HOW TO COMPLETE THIS TASK » While reading through the material below, copy each line that holds the word "update".

GIVEN RECORDS »
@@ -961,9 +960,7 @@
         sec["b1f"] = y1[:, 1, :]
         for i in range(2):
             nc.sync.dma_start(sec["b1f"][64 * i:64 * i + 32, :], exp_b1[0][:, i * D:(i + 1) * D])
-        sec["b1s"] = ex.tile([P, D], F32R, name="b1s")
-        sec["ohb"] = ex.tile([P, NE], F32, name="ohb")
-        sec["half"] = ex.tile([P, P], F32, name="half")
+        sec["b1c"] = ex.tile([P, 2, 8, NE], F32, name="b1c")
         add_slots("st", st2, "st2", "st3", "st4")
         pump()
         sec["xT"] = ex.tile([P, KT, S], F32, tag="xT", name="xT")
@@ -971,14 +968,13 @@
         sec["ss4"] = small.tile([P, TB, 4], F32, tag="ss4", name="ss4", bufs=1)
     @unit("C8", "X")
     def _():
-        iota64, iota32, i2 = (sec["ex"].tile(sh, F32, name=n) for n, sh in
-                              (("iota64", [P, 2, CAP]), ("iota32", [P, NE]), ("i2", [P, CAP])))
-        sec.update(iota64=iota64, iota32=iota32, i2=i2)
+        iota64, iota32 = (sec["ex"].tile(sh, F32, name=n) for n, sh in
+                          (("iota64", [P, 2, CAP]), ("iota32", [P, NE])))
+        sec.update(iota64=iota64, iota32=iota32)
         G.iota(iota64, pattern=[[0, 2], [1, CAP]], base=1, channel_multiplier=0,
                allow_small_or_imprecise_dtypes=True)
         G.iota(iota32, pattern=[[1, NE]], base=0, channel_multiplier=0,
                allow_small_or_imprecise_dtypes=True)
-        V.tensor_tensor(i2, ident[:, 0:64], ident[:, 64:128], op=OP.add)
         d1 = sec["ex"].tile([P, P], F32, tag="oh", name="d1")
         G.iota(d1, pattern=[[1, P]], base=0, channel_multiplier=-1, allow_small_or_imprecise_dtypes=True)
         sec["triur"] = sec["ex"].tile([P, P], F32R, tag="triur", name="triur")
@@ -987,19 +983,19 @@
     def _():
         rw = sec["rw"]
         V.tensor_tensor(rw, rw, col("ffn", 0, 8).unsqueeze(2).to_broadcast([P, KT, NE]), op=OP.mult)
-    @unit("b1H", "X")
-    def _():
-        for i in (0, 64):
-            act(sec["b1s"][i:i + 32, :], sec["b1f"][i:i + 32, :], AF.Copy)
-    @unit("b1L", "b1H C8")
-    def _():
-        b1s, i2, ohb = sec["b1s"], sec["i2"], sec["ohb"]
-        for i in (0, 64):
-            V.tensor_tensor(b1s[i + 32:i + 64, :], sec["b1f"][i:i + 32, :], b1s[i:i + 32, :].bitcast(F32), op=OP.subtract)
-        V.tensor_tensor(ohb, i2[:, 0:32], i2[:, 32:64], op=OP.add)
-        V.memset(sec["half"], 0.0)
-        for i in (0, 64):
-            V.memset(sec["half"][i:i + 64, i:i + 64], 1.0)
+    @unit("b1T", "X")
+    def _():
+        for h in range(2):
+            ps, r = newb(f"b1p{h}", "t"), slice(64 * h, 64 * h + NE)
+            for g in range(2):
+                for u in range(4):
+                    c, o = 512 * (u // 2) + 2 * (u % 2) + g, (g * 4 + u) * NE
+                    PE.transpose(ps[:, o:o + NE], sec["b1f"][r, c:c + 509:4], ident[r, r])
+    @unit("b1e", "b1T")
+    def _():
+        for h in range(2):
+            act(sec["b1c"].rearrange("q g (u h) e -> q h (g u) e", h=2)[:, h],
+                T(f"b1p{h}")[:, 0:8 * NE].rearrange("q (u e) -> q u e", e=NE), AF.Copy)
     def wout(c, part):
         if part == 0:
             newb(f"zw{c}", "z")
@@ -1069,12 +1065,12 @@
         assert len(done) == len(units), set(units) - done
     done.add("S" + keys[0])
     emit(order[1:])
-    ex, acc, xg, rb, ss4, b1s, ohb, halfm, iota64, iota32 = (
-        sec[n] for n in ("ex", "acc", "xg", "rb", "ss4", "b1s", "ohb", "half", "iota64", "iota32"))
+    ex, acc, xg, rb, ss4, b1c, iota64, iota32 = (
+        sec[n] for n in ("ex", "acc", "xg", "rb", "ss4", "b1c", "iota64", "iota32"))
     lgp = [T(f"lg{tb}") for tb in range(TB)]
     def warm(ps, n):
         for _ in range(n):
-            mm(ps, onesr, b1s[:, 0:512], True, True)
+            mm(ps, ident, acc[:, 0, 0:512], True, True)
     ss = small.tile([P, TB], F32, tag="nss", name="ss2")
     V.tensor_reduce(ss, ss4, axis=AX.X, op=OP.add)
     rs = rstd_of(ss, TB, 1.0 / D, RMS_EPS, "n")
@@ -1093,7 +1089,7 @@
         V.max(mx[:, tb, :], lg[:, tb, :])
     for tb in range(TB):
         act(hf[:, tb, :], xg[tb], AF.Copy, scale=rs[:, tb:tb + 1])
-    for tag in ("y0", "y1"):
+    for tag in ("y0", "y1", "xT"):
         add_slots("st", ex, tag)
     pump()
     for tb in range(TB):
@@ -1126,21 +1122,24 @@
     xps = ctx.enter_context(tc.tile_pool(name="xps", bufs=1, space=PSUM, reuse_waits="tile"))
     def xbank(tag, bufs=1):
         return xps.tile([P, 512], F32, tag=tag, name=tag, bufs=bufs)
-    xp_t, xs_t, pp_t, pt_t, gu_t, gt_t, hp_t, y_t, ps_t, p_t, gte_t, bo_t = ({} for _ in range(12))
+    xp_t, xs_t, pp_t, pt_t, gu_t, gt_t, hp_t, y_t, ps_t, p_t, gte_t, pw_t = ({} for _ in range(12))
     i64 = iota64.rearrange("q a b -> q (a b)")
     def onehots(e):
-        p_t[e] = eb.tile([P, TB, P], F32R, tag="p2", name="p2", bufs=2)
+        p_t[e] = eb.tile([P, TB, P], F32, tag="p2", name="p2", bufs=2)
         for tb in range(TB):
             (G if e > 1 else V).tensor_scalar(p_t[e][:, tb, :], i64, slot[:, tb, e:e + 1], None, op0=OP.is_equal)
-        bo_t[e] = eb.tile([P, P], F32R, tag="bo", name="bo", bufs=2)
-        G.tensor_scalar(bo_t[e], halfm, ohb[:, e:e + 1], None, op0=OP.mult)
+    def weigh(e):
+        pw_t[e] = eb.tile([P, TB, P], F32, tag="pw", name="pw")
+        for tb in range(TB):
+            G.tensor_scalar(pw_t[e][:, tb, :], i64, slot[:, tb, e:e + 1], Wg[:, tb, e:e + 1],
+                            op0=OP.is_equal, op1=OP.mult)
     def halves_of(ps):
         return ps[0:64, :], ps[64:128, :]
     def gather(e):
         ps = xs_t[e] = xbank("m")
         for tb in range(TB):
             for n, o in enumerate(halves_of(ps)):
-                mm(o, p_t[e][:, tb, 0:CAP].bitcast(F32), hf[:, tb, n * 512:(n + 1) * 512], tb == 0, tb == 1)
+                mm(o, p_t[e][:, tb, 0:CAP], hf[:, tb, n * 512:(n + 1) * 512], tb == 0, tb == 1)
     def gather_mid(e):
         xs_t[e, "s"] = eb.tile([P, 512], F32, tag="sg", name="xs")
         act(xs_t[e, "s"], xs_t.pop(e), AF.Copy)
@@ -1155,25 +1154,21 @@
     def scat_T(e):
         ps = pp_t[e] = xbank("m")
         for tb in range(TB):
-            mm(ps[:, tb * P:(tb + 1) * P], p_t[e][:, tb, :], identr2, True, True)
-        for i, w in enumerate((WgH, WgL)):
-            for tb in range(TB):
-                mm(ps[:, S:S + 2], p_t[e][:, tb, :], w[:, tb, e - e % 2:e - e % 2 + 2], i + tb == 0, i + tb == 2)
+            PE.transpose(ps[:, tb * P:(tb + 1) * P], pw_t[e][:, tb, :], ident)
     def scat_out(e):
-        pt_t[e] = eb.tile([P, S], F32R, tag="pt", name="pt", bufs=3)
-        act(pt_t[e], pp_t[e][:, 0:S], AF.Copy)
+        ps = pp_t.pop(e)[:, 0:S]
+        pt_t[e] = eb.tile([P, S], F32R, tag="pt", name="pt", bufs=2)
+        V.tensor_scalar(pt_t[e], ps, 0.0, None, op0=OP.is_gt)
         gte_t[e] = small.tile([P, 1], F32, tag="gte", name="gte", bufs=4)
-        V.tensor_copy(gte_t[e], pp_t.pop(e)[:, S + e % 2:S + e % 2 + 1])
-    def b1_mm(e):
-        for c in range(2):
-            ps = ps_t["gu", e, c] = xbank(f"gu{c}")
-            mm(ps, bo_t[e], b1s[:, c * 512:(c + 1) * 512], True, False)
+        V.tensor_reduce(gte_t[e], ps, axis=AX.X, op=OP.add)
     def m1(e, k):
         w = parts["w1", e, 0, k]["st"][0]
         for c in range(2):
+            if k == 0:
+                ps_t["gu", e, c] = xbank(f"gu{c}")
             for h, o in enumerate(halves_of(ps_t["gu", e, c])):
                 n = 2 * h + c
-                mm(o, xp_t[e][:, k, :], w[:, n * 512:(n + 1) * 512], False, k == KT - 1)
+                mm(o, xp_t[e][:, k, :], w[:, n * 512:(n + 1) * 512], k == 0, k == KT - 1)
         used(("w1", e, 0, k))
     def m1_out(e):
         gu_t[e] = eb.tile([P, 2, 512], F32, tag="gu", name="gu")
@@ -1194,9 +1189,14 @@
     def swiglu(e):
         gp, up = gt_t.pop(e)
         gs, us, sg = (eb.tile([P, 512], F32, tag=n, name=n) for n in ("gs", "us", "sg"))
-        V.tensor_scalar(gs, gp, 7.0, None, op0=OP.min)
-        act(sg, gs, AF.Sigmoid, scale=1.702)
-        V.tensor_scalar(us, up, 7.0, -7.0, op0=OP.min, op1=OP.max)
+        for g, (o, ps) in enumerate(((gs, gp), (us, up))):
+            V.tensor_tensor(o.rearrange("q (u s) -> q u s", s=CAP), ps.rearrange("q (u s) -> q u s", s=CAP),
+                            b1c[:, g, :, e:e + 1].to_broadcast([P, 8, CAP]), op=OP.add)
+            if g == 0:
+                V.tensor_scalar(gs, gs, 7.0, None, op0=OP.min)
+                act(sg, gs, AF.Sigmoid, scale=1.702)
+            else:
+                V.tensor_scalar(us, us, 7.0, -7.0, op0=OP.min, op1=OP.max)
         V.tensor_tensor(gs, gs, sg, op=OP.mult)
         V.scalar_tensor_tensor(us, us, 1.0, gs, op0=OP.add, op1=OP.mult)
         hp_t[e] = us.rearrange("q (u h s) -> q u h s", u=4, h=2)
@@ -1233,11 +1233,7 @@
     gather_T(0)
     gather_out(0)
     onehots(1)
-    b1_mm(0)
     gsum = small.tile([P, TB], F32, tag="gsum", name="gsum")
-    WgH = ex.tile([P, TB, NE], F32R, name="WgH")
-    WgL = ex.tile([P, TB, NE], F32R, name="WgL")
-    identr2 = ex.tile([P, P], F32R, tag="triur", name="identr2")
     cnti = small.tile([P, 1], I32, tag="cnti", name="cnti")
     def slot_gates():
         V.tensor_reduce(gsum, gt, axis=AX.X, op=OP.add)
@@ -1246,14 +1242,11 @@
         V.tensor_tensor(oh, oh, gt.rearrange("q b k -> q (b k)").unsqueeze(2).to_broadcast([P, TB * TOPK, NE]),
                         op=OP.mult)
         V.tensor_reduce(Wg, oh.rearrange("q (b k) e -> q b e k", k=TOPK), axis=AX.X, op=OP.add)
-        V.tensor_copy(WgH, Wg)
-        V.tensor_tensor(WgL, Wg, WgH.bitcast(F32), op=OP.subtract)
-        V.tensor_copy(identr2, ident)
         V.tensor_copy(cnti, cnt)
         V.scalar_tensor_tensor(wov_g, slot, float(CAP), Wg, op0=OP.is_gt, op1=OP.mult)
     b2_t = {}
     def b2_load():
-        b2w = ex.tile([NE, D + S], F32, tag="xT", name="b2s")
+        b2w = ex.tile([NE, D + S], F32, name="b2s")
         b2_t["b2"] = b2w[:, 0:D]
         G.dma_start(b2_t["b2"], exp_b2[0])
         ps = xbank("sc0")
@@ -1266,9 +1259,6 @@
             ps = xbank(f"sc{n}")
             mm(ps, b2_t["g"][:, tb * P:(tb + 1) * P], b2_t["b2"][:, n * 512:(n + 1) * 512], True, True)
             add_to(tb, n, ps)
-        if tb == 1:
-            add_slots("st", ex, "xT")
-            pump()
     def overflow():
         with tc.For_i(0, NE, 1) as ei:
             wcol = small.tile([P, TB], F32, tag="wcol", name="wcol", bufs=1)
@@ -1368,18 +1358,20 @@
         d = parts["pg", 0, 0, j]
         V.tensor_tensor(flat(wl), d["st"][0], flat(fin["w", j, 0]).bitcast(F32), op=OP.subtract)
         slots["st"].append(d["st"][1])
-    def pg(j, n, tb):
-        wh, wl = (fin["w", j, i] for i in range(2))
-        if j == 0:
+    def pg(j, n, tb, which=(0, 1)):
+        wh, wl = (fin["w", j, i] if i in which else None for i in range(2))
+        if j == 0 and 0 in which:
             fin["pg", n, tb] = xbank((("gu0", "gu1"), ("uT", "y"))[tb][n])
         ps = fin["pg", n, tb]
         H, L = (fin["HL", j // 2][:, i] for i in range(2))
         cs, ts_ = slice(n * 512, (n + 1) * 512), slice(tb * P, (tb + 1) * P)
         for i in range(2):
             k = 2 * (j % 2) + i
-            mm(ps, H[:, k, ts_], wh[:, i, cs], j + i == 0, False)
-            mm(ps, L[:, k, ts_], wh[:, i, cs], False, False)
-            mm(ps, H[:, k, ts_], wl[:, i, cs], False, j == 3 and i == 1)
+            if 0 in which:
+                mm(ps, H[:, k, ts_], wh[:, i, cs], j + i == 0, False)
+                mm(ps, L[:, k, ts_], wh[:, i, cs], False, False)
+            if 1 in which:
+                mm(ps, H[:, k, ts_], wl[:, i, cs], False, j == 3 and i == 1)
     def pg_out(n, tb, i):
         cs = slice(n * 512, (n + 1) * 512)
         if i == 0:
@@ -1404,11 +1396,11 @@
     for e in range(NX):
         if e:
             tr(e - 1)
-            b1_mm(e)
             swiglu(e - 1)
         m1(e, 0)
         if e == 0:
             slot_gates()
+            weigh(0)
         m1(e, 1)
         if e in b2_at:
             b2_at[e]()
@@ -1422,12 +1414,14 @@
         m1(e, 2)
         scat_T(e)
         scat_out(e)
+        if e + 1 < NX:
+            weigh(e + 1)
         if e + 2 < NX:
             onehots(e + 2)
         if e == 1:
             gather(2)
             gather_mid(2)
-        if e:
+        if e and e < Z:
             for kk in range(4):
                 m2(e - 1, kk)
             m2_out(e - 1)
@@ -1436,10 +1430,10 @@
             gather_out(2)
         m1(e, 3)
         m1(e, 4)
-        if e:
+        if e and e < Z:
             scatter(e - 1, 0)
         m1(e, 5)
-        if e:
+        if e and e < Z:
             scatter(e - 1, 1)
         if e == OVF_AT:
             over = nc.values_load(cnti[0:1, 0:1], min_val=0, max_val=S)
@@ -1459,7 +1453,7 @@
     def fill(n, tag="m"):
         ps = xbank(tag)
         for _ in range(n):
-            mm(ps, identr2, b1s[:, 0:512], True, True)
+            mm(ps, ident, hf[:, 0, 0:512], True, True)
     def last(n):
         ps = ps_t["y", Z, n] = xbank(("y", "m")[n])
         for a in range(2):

TASK ANSWER »
-        sec.update(iota64=iota64, iota32=iota32, i2=i2)
+        sec.update(iota64=iota64, iota32=iota32)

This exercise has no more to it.